◆ Directions for this task ◆
Taking the lines below one at a time, count those with the string "removes" and give the result alone.

◆ Available data ◆
* * *

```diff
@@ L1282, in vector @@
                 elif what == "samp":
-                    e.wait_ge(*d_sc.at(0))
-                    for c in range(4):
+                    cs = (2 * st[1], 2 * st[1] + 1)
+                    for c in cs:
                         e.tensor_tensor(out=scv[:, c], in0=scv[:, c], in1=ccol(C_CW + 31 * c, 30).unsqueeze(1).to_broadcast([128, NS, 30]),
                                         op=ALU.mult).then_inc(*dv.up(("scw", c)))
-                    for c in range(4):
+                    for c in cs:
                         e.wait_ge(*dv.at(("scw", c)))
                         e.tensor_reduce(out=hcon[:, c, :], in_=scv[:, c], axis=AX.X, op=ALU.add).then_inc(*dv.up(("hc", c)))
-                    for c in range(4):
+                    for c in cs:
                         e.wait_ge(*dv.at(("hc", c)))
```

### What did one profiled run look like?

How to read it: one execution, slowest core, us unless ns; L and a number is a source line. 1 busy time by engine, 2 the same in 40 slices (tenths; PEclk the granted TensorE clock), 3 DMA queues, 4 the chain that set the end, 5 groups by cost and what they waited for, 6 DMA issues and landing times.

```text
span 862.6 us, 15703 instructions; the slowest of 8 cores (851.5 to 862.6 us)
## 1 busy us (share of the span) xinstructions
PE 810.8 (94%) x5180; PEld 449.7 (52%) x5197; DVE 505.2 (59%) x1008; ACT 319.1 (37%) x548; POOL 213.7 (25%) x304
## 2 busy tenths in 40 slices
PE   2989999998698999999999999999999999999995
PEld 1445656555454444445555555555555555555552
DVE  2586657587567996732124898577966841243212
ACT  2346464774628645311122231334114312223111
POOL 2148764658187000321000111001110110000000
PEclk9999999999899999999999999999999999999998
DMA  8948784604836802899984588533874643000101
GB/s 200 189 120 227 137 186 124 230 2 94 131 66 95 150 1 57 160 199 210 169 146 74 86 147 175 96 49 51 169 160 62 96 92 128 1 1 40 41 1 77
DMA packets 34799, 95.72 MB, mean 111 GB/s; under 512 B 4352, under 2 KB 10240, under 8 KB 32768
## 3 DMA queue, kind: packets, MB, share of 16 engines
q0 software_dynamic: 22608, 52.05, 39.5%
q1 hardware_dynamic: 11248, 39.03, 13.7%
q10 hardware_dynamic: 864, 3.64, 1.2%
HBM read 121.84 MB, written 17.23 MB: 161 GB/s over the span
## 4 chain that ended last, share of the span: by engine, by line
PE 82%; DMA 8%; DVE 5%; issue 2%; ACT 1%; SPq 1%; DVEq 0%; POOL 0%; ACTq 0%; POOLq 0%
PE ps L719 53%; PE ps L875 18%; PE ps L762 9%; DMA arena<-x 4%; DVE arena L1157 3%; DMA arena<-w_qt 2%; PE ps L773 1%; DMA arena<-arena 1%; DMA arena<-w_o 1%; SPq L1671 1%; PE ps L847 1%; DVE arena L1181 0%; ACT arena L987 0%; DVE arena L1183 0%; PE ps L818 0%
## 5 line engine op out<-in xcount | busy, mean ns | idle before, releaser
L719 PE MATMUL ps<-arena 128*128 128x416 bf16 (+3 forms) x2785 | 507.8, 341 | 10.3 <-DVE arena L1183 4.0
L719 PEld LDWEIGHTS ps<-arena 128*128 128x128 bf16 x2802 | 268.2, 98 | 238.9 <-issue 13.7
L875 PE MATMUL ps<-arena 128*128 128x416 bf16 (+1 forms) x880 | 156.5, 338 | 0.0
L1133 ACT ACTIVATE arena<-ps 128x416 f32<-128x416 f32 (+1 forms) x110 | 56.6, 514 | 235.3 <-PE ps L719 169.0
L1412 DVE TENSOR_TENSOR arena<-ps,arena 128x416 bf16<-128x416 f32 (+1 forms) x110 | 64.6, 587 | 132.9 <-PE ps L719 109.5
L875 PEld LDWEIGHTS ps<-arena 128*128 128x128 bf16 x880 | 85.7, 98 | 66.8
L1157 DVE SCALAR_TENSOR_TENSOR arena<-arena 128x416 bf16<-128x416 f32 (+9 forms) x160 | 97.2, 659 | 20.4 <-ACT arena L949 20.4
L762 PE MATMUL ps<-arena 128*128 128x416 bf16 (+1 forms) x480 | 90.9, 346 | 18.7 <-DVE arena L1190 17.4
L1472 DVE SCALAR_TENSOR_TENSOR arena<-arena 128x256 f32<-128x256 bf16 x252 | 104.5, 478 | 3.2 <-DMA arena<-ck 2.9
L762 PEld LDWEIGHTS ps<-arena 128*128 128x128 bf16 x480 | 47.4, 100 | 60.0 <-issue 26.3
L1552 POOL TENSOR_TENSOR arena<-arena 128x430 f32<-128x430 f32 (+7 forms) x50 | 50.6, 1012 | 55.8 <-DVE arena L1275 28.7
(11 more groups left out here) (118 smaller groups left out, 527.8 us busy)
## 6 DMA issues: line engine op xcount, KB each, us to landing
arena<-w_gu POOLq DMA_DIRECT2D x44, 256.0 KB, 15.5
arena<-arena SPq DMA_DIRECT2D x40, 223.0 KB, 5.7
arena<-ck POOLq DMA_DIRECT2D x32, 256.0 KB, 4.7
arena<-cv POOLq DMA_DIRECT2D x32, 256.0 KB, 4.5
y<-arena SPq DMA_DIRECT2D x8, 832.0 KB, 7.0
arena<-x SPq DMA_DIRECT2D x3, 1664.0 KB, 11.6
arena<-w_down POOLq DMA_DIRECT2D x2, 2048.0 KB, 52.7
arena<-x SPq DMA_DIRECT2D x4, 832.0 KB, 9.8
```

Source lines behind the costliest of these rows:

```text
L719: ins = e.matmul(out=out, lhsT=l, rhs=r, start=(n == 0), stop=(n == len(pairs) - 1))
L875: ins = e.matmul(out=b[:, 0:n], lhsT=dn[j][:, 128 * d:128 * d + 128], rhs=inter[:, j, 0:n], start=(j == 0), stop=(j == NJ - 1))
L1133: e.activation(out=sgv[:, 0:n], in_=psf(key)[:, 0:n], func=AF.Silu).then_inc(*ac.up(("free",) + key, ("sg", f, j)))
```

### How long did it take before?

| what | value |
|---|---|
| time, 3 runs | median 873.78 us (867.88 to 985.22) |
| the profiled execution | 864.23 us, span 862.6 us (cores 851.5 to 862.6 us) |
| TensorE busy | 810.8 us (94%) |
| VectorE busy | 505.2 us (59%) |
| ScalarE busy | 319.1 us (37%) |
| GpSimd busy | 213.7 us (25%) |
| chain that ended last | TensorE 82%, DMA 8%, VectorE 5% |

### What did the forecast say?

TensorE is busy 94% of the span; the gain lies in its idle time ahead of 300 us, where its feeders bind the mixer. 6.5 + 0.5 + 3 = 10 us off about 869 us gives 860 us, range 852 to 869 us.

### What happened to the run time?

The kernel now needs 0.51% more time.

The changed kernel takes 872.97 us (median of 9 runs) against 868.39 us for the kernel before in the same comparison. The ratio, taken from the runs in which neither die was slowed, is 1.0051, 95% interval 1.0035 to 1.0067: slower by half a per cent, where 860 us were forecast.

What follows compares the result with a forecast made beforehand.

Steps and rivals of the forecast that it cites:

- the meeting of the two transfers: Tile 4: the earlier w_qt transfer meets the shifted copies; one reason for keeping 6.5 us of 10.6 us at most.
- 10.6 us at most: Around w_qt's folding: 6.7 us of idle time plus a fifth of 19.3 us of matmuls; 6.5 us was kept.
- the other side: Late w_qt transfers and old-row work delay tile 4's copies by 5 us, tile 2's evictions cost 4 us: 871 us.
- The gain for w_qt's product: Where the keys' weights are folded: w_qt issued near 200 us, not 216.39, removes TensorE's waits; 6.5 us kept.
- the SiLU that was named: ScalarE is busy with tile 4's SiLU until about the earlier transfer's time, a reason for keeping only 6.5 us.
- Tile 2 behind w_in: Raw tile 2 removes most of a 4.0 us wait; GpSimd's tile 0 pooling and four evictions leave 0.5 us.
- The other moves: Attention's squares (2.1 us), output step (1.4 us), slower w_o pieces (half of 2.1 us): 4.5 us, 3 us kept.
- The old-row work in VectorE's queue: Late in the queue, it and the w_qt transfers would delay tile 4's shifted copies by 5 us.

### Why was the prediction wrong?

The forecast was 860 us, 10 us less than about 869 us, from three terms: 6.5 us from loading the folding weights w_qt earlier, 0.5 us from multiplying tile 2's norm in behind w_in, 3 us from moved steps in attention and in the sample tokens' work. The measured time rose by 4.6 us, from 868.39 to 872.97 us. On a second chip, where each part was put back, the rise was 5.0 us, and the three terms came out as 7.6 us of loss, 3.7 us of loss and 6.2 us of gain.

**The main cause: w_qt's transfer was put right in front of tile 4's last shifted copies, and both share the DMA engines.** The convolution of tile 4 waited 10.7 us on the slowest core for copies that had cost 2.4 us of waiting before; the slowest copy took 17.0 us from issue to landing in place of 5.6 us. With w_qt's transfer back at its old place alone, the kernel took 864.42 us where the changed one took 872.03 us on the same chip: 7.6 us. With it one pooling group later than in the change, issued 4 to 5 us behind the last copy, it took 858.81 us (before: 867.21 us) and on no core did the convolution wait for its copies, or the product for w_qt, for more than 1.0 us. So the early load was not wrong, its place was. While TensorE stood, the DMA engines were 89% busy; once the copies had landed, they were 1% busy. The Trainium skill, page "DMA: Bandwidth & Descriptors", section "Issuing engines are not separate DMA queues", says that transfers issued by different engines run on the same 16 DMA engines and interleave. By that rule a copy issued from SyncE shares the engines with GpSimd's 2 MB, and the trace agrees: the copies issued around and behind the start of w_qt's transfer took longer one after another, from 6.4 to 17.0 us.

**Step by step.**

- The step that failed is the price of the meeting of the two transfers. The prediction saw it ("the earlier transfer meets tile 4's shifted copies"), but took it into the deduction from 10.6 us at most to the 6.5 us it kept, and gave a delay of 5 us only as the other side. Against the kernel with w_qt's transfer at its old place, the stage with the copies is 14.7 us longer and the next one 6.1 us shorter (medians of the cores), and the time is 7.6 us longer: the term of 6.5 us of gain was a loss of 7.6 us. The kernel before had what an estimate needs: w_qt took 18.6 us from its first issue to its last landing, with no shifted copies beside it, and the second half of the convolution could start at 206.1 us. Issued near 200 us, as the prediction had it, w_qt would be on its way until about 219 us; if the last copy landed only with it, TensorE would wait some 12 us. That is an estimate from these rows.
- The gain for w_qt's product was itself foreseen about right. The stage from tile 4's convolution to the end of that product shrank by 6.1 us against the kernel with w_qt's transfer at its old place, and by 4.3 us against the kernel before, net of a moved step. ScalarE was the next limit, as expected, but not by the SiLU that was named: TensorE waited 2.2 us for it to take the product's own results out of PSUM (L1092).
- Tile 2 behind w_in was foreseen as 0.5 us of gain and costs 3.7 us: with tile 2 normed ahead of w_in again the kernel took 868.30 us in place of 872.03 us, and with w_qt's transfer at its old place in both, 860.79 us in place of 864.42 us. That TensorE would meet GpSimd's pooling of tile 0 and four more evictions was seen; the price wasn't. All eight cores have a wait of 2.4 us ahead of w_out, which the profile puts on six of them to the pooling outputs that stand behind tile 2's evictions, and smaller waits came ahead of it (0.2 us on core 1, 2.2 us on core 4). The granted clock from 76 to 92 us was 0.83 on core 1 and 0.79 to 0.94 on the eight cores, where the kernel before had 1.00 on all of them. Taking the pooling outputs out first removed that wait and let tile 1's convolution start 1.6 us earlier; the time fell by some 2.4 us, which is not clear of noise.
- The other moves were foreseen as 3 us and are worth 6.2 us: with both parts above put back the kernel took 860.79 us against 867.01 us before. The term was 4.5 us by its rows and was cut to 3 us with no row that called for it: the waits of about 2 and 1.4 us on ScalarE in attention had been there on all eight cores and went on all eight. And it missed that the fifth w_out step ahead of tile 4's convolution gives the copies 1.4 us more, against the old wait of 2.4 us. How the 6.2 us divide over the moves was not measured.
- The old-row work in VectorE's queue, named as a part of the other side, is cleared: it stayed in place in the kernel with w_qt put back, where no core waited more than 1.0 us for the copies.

* * *

◆ Your response ◆
2